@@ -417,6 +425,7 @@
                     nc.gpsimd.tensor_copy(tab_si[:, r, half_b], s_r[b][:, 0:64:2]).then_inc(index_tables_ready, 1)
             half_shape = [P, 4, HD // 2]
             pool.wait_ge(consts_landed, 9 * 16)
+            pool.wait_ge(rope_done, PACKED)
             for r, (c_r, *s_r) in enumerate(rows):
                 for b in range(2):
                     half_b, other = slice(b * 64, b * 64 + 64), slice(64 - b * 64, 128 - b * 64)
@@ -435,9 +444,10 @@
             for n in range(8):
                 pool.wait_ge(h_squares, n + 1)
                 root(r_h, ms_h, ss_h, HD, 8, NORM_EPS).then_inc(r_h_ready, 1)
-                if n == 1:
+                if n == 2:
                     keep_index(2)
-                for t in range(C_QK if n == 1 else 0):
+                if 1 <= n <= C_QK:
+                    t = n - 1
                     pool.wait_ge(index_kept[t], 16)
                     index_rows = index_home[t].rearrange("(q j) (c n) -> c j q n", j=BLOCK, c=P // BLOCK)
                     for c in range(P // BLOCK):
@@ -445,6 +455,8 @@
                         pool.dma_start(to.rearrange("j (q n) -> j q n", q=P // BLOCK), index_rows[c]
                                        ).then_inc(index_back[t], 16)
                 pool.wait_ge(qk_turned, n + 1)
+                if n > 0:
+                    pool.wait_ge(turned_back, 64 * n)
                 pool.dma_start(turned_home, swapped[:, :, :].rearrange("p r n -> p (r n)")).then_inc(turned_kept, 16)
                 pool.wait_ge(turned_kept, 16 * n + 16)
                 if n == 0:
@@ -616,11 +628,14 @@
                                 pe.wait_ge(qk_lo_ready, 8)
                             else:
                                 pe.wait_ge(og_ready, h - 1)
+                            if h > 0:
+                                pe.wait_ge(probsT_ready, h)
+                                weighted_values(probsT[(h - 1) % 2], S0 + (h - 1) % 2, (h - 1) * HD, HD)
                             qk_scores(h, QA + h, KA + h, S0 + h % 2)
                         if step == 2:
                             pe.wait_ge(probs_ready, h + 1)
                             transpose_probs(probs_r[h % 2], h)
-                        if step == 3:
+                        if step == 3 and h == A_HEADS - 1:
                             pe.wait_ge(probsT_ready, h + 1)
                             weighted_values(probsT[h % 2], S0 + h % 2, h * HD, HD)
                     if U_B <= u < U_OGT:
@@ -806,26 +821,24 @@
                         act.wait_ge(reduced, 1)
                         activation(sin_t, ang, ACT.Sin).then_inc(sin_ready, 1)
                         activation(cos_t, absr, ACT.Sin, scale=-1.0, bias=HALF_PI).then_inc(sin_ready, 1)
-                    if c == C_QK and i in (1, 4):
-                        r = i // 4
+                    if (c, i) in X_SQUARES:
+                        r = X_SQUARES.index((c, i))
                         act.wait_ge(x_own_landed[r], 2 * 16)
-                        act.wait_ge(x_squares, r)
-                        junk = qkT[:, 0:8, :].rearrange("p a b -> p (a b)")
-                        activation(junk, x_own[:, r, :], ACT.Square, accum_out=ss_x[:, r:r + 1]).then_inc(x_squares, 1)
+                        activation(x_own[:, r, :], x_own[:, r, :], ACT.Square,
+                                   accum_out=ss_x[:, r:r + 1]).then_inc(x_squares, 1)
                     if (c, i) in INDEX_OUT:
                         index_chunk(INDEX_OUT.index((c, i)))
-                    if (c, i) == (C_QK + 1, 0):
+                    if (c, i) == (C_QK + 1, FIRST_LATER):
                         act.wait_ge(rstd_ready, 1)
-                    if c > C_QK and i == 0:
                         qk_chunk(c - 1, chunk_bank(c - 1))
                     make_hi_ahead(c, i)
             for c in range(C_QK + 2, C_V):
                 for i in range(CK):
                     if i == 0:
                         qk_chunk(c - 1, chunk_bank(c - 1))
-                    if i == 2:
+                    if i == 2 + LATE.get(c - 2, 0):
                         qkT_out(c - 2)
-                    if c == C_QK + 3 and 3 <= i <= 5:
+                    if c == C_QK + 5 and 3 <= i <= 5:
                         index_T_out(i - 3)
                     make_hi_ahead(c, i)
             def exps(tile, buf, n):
★ ★ ★ ★ ★
Problem to work on: Look through the data above and return exactly the lines from the one that contains "-445,6 +455,8 @@" to the one that contains "pe.wait_ge(og_ready, h - 1)", inclusive, with nothing else.

Output for this exercise:
@@ -445,6 +455,8 @@
                         pool.dma_start(to.rearrange("j (q n) -> j q n", q=P // BLOCK), index_rows[c]
                                        ).then_inc(index_back[t], 16)
                 pool.wait_ge(qk_turned, n + 1)
+                if n > 0:
+                    pool.wait_ge(turned_back, 64 * n)
                 pool.dma_start(turned_home, swapped[:, :, :].rearrange("p r n -> p (r n)")).then_inc(turned_kept, 16)
                 pool.wait_ge(turned_kept, 16 * n + 16)
                 if n == 0:
@@ -616,11 +628,14 @@
                                 pe.wait_ge(qk_lo_ready, 8)
                             else:
                                 pe.wait_ge(og_ready, h - 1)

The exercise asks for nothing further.